• _DATA FOR THIS TASK_
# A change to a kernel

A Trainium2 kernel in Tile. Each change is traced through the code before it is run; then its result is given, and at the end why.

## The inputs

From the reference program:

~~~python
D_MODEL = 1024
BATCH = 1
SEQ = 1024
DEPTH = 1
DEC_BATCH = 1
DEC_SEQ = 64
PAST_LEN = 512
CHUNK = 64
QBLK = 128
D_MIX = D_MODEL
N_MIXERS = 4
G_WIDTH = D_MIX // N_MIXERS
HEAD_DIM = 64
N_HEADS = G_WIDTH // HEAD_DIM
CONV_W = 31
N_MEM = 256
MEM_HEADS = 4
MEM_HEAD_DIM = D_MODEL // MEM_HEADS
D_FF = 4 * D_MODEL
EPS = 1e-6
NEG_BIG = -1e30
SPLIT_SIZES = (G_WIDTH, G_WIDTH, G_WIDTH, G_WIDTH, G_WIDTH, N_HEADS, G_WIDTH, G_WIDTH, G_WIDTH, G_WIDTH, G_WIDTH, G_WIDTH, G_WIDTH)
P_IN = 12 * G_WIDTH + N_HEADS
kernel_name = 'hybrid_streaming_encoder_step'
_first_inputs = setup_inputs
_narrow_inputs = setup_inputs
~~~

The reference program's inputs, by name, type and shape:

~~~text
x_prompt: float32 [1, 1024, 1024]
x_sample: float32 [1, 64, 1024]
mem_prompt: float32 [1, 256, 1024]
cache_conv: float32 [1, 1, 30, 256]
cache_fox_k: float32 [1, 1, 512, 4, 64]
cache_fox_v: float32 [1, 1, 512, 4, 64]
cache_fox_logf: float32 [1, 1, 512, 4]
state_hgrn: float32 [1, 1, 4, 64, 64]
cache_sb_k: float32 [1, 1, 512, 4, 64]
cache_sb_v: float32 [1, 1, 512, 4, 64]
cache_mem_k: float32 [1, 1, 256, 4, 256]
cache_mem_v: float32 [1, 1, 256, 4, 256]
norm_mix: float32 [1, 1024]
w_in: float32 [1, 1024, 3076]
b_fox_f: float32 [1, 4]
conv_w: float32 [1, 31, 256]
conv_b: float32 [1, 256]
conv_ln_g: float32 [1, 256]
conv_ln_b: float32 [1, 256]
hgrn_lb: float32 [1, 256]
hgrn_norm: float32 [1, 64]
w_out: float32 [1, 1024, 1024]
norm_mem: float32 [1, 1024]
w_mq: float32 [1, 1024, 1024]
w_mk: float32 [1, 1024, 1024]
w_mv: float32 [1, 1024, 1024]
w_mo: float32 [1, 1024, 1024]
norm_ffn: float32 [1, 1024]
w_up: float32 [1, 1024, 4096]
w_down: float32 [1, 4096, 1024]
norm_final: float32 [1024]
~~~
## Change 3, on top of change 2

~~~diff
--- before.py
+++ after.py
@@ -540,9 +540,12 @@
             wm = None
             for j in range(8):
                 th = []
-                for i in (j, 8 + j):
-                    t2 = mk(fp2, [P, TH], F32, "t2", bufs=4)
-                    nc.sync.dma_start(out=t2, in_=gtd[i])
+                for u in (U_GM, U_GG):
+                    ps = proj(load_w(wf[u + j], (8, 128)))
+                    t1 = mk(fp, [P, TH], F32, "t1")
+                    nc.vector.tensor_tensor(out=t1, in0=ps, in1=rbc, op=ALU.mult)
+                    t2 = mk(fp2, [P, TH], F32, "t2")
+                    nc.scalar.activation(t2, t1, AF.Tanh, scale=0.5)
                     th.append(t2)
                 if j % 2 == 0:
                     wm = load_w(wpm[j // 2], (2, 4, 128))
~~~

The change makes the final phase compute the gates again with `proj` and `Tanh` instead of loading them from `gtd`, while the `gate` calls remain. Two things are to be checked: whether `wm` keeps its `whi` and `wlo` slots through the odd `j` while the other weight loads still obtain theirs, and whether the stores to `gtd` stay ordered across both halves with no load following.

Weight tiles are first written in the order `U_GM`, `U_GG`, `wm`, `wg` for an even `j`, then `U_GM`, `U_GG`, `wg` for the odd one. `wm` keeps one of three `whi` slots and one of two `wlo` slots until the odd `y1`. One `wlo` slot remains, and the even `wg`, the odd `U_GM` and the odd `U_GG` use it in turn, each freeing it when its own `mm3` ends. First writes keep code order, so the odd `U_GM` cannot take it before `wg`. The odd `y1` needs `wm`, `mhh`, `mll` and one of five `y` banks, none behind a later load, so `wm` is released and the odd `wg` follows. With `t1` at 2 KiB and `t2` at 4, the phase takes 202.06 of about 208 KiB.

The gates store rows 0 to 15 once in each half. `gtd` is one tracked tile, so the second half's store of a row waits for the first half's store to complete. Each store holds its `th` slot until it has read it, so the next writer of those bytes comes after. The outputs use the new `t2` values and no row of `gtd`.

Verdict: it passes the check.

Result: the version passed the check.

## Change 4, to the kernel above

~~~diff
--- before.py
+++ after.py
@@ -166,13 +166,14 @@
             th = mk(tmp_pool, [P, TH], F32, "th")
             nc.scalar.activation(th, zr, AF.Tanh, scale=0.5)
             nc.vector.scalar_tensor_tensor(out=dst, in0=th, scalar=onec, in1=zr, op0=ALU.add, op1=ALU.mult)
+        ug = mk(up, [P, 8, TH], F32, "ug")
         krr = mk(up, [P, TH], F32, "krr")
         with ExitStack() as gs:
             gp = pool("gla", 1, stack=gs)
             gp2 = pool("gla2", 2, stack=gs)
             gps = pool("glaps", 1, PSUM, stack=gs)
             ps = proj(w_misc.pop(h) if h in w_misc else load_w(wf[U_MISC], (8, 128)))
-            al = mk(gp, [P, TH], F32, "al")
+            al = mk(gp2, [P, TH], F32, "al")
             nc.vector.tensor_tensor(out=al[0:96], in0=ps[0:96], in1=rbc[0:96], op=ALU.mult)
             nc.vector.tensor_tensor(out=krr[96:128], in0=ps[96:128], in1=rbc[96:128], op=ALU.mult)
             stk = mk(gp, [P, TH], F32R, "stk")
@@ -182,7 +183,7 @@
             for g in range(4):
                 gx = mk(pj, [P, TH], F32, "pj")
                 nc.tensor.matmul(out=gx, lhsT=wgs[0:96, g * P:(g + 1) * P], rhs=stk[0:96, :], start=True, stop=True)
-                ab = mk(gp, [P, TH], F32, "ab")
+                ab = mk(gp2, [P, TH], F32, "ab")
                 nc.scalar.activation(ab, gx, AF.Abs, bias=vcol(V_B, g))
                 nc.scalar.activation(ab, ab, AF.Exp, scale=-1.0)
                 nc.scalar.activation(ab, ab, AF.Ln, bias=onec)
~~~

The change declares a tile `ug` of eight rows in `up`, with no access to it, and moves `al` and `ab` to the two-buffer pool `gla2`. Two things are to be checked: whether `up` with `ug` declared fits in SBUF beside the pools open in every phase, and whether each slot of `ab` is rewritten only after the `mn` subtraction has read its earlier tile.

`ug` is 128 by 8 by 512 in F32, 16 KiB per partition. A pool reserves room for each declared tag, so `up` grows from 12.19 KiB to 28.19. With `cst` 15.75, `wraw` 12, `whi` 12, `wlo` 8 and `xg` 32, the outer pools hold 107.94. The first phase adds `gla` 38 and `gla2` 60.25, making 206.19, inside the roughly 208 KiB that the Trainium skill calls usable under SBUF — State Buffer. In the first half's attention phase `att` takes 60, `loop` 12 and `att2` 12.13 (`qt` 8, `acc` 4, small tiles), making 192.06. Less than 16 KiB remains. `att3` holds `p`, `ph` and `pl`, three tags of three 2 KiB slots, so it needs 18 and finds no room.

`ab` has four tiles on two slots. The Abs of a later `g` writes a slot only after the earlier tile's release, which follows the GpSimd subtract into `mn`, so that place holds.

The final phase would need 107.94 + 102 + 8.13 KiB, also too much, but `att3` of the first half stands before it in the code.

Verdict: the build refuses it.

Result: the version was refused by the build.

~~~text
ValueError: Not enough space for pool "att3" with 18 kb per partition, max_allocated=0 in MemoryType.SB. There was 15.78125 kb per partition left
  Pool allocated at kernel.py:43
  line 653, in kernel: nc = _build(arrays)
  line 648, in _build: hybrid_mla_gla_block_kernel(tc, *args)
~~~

• _WORK REQUEST_
Take the lines from the top of the data through the one that contains "N_MIXERS = 4" and copy them exactly, leaving out every line after it.

• _FINISHED EXERCISE_
# A change to a kernel

A Trainium2 kernel in Tile. Each change is traced through the code before it is run; then its result is given, and at the end why.

## The inputs

From the reference program:

~~~python
D_MODEL = 1024
BATCH = 1
SEQ = 1024
DEPTH = 1
DEC_BATCH = 1
DEC_SEQ = 64
PAST_LEN = 512
CHUNK = 64
QBLK = 128
D_MIX = D_MODEL
N_MIXERS = 4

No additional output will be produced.